*What you will do*.
Please reproduce the entries in full. Keep every character the same.

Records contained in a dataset
· · · · ·

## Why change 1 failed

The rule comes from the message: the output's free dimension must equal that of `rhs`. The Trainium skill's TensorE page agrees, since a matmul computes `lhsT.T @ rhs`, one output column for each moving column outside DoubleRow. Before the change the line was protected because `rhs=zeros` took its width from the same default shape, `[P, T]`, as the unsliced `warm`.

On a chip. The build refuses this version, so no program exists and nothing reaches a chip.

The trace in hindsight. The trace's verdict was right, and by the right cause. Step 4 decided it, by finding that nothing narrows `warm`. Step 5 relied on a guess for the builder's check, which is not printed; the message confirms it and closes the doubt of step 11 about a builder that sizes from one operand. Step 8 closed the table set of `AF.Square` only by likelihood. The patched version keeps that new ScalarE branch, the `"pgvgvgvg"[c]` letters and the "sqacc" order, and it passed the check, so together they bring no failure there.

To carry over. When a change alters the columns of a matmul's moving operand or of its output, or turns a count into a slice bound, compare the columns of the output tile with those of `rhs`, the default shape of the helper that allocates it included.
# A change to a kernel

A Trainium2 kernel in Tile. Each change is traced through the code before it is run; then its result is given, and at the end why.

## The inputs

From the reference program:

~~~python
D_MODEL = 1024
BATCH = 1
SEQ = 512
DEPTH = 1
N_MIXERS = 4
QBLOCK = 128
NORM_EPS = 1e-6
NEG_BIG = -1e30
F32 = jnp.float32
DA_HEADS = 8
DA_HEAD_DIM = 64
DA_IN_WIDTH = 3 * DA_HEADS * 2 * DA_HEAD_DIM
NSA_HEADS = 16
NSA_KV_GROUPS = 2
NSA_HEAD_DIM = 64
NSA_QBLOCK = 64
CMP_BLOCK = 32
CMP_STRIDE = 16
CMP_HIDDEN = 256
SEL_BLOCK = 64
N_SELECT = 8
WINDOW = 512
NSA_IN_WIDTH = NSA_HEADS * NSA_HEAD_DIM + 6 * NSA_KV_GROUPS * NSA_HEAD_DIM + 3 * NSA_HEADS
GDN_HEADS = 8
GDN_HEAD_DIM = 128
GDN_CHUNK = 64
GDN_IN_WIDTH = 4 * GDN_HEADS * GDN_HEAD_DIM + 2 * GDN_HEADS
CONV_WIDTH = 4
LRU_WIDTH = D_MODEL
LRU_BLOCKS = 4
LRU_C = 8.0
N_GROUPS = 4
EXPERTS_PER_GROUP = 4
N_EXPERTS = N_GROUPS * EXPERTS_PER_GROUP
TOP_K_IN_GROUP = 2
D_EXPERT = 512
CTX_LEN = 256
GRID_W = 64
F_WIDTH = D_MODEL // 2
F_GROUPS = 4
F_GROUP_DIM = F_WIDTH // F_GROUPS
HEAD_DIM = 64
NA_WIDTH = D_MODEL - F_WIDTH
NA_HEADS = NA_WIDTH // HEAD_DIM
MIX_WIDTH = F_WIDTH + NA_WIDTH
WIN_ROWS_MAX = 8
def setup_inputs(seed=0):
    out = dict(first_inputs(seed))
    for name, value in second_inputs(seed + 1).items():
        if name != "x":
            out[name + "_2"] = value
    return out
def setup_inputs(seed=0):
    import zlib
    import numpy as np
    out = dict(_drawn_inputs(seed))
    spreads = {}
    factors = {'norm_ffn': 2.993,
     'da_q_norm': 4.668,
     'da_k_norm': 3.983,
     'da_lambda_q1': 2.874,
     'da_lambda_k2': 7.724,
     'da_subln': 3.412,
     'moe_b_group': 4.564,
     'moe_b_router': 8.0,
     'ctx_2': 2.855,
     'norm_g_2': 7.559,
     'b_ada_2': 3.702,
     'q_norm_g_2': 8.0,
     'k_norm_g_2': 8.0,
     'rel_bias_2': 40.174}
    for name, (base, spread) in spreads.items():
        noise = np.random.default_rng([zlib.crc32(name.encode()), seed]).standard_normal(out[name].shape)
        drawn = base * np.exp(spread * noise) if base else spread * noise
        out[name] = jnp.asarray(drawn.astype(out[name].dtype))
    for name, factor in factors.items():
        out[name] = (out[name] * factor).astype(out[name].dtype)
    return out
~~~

· · · · ·

*Final answer*.
## Why change 1 failed

The rule comes from the message: the output's free dimension must equal that of `rhs`. The Trainium skill's TensorE page agrees, since a matmul computes `lhsT.T @ rhs`, one output column for each moving column outside DoubleRow. Before the change the line was protected because `rhs=zeros` took its width from the same default shape, `[P, T]`, as the unsliced `warm`.

On a chip. The build refuses this version, so no program exists and nothing reaches a chip.

The trace in hindsight. The trace's verdict was right, and by the right cause. Step 4 decided it, by finding that nothing narrows `warm`. Step 5 relied on a guess for the builder's check, which is not printed; the message confirms it and closes the doubt of step 11 about a builder that sizes from one operand. Step 8 closed the table set of `AF.Square` only by likelihood. The patched version keeps that new ScalarE branch, the `"pgvgvgvg"[c]` letters and the "sqacc" order, and it passed the check, so together they bring no failure there.

To carry over. When a change alters the columns of a matmul's moving operand or of its output, or turns a count into a slice bound, compare the columns of the output tile with those of `rhs`, the default shape of the helper that allocates it included.
# A change to a kernel

A Trainium2 kernel in Tile. Each change is traced through the code before it is run; then its result is given, and at the end why.

## The inputs

From the reference program:

~~~python
D_MODEL = 1024
BATCH = 1
SEQ = 512
DEPTH = 1
N_MIXERS = 4
QBLOCK = 128
NORM_EPS = 1e-6
NEG_BIG = -1e30
F32 = jnp.float32
DA_HEADS = 8
DA_HEAD_DIM = 64
DA_IN_WIDTH = 3 * DA_HEADS * 2 * DA_HEAD_DIM
NSA_HEADS = 16
NSA_KV_GROUPS = 2
NSA_HEAD_DIM = 64
NSA_QBLOCK = 64
CMP_BLOCK = 32
CMP_STRIDE = 16
CMP_HIDDEN = 256
SEL_BLOCK = 64
N_SELECT = 8
WINDOW = 512
NSA_IN_WIDTH = NSA_HEADS * NSA_HEAD_DIM + 6 * NSA_KV_GROUPS * NSA_HEAD_DIM + 3 * NSA_HEADS
GDN_HEADS = 8
GDN_HEAD_DIM = 128
GDN_CHUNK = 64
GDN_IN_WIDTH = 4 * GDN_HEADS * GDN_HEAD_DIM + 2 * GDN_HEADS
CONV_WIDTH = 4
LRU_WIDTH = D_MODEL
LRU_BLOCKS = 4
LRU_C = 8.0
N_GROUPS = 4
EXPERTS_PER_GROUP = 4
N_EXPERTS = N_GROUPS * EXPERTS_PER_GROUP
TOP_K_IN_GROUP = 2
D_EXPERT = 512
CTX_LEN = 256
GRID_W = 64
F_WIDTH = D_MODEL // 2
F_GROUPS = 4
F_GROUP_DIM = F_WIDTH // F_GROUPS
HEAD_DIM = 64
NA_WIDTH = D_MODEL - F_WIDTH
NA_HEADS = NA_WIDTH // HEAD_DIM
MIX_WIDTH = F_WIDTH + NA_WIDTH
WIN_ROWS_MAX = 8
def setup_inputs(seed=0):
    out = dict(first_inputs(seed))
    for name, value in second_inputs(seed + 1).items():
        if name != "x":
            out[name + "_2"] = value
    return out
def setup_inputs(seed=0):
    import zlib
    import numpy as np
    out = dict(_drawn_inputs(seed))
    spreads = {}
    factors = {'norm_ffn': 2.993,
     'da_q_norm': 4.668,
     'da_k_norm': 3.983,
     'da_lambda_q1': 2.874,
     'da_lambda_k2': 7.724,
     'da_subln': 3.412,
     'moe_b_group': 4.564,
     'moe_b_router': 8.0,
     'ctx_2': 2.855,
     'norm_g_2': 7.559,
     'b_ada_2': 3.702,
     'q_norm_g_2': 8.0,
     'k_norm_g_2': 8.0,
     'rel_bias_2': 40.174}
    for name, (base, spread) in spreads.items():
        noise = np.random.default_rng([zlib.crc32(name.encode()), seed]).standard_normal(out[name].shape)
        drawn = base * np.exp(spread * noise) if base else spread * noise
        out[name] = jnp.asarray(drawn.astype(out[name].dtype))
    for name, factor in factors.items():
        out[name] = (out[name] * factor).astype(out[name].dtype)
    return out
~~~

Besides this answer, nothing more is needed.